**Problem**
Write out exactly, please, the lines from the one containing "12. Weighing.** The" to the end of the material.

**Task material**
= Beginning of Section =
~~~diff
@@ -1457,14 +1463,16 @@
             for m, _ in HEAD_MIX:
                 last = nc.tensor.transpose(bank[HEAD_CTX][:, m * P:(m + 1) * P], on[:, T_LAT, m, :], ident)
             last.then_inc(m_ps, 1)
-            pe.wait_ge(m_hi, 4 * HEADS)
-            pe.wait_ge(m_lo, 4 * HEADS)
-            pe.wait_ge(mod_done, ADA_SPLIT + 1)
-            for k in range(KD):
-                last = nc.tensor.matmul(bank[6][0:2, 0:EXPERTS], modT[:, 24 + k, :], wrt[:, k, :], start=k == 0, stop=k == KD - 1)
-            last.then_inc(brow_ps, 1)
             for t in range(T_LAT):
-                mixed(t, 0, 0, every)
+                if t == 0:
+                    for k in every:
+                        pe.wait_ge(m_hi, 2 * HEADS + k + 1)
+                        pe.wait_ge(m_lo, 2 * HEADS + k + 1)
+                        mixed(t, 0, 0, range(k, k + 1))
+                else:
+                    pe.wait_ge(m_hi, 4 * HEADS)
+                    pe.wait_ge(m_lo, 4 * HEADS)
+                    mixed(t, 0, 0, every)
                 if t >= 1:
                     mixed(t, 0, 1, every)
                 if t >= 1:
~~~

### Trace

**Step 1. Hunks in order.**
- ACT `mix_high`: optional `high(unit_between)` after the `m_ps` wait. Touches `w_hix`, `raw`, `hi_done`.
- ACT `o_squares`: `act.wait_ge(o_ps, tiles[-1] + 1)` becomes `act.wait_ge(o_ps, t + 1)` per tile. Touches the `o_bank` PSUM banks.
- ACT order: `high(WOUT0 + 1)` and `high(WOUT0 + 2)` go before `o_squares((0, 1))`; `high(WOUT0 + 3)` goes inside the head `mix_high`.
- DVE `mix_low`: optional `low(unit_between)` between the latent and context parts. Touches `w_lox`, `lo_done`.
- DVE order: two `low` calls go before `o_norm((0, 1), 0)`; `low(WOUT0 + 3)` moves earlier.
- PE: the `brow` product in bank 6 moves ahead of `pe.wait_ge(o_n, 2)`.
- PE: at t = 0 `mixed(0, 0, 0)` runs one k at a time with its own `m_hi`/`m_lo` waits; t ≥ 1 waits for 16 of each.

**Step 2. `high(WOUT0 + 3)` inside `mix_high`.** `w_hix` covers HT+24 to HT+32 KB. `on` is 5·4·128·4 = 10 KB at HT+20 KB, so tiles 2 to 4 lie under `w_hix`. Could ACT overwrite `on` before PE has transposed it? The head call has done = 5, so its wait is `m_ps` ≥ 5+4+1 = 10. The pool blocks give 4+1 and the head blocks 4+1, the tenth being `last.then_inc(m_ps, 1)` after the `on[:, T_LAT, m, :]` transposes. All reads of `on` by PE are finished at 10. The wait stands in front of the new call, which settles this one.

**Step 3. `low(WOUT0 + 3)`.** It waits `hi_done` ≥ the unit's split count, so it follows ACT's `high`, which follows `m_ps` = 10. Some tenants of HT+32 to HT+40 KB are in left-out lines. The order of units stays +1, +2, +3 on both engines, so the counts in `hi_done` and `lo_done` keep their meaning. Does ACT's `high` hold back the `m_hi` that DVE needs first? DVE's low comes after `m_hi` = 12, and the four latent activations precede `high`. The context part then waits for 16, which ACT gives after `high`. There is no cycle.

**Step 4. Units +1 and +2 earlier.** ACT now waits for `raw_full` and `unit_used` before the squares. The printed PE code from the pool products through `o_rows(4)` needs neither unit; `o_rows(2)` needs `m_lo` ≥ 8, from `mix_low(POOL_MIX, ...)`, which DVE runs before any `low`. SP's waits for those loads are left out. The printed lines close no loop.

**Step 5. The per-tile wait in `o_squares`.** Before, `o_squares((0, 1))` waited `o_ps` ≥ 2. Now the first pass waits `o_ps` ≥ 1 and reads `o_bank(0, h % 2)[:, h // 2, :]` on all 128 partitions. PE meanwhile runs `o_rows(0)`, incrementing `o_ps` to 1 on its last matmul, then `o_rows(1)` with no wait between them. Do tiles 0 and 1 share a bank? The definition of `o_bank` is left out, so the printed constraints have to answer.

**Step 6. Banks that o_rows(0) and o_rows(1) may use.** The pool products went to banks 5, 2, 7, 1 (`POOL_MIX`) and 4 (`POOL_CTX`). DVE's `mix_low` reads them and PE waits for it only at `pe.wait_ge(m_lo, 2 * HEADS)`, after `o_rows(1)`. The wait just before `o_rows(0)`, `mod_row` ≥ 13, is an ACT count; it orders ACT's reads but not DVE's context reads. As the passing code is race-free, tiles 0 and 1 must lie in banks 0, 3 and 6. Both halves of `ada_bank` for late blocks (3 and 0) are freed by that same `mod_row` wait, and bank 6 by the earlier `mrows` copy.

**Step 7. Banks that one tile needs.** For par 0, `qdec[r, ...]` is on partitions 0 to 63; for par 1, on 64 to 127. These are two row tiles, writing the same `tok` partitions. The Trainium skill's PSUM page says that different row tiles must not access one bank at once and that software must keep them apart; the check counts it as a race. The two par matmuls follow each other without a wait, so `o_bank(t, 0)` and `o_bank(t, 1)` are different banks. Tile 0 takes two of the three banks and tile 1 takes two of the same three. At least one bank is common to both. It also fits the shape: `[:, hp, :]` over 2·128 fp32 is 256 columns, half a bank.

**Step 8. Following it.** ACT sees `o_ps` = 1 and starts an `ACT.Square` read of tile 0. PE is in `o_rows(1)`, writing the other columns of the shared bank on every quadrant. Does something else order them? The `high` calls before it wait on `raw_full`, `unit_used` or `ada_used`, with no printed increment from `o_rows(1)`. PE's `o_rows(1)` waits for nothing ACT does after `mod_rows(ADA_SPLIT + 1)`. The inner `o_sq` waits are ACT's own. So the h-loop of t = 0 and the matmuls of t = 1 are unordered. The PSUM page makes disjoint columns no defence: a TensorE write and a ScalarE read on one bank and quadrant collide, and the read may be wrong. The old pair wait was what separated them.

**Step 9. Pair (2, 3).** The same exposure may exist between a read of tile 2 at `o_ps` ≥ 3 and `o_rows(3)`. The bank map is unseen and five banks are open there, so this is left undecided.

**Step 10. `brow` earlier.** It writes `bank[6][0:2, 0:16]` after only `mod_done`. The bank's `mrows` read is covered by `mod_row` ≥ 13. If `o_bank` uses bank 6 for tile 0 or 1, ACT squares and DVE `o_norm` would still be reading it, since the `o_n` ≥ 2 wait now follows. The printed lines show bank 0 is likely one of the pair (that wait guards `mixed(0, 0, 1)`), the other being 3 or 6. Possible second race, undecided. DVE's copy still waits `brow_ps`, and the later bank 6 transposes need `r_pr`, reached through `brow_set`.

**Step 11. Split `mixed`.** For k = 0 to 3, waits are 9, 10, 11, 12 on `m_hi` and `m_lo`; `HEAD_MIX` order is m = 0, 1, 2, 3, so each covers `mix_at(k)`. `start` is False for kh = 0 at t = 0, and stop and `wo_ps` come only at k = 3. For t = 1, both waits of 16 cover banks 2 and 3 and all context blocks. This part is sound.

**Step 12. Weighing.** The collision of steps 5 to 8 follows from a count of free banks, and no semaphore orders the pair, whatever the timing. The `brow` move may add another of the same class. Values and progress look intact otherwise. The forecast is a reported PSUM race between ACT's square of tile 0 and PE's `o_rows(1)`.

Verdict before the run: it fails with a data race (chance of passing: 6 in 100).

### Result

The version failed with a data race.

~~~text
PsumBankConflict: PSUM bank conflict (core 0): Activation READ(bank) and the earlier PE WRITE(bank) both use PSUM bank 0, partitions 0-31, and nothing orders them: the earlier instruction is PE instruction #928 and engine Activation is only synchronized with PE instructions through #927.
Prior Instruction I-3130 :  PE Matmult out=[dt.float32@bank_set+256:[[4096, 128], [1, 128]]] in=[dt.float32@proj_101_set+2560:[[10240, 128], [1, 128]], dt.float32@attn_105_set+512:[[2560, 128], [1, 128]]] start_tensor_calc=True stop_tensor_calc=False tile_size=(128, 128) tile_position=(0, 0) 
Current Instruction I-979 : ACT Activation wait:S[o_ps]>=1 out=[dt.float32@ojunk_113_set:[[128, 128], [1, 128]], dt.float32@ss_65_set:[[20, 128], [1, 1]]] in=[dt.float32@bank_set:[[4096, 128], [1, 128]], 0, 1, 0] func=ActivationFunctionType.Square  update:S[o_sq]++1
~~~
= End of Section =
**Reply**
**Step 12. Weighing.** The collision of steps 5 to 8 follows from a count of free banks, and no semaphore orders the pair, whatever the timing. The `brow` move may add another of the same class. Values and progress look intact otherwise. The forecast is a reported PSUM race between ACT's square of tile 0 and PE's `o_rows(1)`.

Verdict before the run: it fails with a data race (chance of passing: 6 in 100).

### Result

The version failed with a data race.

~~~text
PsumBankConflict: PSUM bank conflict (core 0): Activation READ(bank) and the earlier PE WRITE(bank) both use PSUM bank 0, partitions 0-31, and nothing orders them: the earlier instruction is PE instruction #928 and engine Activation is only synchronized with PE instructions through #927.
Prior Instruction I-3130 :  PE Matmult out=[dt.float32@bank_set+256:[[4096, 128], [1, 128]]] in=[dt.float32@proj_101_set+2560:[[10240, 128], [1, 128]], dt.float32@attn_105_set+512:[[2560, 128], [1, 128]]] start_tensor_calc=True stop_tensor_calc=False tile_size=(128, 128) tile_position=(0, 0) 
Current Instruction I-979 : ACT Activation wait:S[o_ps]>=1 out=[dt.float32@ojunk_113_set:[[128, 128], [1, 128]], dt.float32@ss_65_set:[[20, 128], [1, 1]]] in=[dt.float32@bank_set:[[4096, 128], [1, 128]], 0, 1, 0] func=ActivationFunctionType.Square  update:S[o_sq]++1
~~~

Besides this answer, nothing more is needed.